◆ PROBLEM DESCRIPTION: In the listing below, how many lines hold "check"? Give the number only.

◆ DATA FOR THIS TASK:
= = = = =
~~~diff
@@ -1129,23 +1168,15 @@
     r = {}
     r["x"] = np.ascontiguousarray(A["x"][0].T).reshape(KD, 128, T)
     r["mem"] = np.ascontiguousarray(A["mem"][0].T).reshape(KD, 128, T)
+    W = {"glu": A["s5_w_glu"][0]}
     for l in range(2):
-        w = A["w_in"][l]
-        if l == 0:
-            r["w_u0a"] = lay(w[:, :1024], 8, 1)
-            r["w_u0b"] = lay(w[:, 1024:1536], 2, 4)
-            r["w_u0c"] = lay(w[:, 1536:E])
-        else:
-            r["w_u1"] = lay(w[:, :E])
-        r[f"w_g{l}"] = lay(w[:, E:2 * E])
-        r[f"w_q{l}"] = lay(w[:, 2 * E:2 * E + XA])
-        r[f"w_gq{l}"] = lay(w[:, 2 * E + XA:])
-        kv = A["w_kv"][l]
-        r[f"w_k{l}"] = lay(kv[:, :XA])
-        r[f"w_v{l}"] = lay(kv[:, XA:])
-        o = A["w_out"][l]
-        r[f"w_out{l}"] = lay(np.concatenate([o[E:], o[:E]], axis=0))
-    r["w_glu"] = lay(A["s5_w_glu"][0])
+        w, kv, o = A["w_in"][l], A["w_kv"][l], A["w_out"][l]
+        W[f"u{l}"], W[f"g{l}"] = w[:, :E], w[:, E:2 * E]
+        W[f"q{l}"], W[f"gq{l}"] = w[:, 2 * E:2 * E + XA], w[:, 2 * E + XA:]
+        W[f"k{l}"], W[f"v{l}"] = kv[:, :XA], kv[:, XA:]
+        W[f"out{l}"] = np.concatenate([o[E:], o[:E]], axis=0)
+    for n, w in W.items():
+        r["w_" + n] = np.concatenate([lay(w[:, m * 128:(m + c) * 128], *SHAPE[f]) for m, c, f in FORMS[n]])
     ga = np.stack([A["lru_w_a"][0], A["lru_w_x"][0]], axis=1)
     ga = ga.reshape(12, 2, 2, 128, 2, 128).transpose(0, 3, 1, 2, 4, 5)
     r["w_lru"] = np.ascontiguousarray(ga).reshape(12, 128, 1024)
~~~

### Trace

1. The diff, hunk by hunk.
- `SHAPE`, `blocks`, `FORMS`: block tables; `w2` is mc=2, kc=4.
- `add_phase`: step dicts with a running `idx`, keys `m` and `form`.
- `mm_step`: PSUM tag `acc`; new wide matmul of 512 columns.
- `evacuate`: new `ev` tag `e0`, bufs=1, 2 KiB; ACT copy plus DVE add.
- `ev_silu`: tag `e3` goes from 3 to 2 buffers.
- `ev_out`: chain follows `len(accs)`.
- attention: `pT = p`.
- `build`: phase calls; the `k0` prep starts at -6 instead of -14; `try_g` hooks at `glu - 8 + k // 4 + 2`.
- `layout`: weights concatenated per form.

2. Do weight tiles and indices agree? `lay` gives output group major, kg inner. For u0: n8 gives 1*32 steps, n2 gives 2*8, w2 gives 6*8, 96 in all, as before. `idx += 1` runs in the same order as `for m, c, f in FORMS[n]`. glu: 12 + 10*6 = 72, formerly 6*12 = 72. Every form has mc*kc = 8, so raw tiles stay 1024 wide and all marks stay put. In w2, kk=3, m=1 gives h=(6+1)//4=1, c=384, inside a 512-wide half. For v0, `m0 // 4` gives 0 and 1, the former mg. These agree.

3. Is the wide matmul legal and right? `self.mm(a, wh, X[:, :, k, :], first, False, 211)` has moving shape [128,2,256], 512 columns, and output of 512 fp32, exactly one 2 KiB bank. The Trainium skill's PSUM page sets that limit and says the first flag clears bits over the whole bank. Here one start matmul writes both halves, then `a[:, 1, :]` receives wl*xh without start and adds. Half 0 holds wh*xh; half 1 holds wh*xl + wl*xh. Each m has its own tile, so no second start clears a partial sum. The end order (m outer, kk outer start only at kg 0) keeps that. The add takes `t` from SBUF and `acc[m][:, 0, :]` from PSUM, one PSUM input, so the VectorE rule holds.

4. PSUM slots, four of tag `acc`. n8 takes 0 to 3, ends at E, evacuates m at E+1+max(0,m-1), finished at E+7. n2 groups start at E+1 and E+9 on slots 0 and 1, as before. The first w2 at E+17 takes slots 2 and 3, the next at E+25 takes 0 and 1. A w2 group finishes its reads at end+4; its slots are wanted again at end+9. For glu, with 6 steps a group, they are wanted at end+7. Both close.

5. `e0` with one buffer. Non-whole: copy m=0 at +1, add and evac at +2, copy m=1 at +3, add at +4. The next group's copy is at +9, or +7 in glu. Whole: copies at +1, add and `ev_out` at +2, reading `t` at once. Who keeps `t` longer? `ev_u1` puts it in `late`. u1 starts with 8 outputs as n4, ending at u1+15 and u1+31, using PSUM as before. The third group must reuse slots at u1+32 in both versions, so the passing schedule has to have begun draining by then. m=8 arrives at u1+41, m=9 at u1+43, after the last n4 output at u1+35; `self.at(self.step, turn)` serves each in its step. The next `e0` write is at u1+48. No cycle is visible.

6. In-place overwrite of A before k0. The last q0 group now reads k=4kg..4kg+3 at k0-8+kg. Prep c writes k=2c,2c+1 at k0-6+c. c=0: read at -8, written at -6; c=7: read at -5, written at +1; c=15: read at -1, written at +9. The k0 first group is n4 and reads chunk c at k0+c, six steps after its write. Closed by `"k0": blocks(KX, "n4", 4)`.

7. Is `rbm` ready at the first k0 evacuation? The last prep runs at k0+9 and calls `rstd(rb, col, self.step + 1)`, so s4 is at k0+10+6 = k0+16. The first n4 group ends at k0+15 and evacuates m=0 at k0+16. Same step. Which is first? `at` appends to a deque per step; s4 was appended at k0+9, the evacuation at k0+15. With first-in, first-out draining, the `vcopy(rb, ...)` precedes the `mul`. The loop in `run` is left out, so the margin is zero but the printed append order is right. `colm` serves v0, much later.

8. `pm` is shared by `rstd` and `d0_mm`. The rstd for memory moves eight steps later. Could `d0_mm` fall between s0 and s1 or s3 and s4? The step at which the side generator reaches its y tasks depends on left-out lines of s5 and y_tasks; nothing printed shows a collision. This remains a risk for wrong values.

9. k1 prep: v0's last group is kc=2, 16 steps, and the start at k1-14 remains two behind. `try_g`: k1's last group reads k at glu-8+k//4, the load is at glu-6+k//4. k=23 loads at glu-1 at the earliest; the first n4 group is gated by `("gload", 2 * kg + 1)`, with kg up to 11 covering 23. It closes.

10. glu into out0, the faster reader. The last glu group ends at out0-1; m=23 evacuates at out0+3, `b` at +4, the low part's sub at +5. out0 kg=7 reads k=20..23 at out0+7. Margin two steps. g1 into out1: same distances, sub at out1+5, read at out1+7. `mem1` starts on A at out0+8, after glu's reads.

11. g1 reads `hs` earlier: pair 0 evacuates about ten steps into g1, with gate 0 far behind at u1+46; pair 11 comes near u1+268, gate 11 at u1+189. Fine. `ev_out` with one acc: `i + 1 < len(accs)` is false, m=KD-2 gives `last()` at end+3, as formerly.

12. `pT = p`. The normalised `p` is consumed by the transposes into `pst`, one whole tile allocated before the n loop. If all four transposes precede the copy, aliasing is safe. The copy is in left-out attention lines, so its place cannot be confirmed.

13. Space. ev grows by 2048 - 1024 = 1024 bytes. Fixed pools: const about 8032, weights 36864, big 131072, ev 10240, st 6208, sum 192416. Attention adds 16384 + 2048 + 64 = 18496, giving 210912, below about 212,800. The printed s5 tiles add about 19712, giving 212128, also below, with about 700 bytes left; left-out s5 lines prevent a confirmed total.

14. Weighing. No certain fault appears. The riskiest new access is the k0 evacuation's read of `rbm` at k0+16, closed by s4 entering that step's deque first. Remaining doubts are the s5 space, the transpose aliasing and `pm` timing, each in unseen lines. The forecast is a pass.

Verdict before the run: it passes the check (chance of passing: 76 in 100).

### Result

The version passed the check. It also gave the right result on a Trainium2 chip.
= = = = =
◆ TASK ANSWER: 2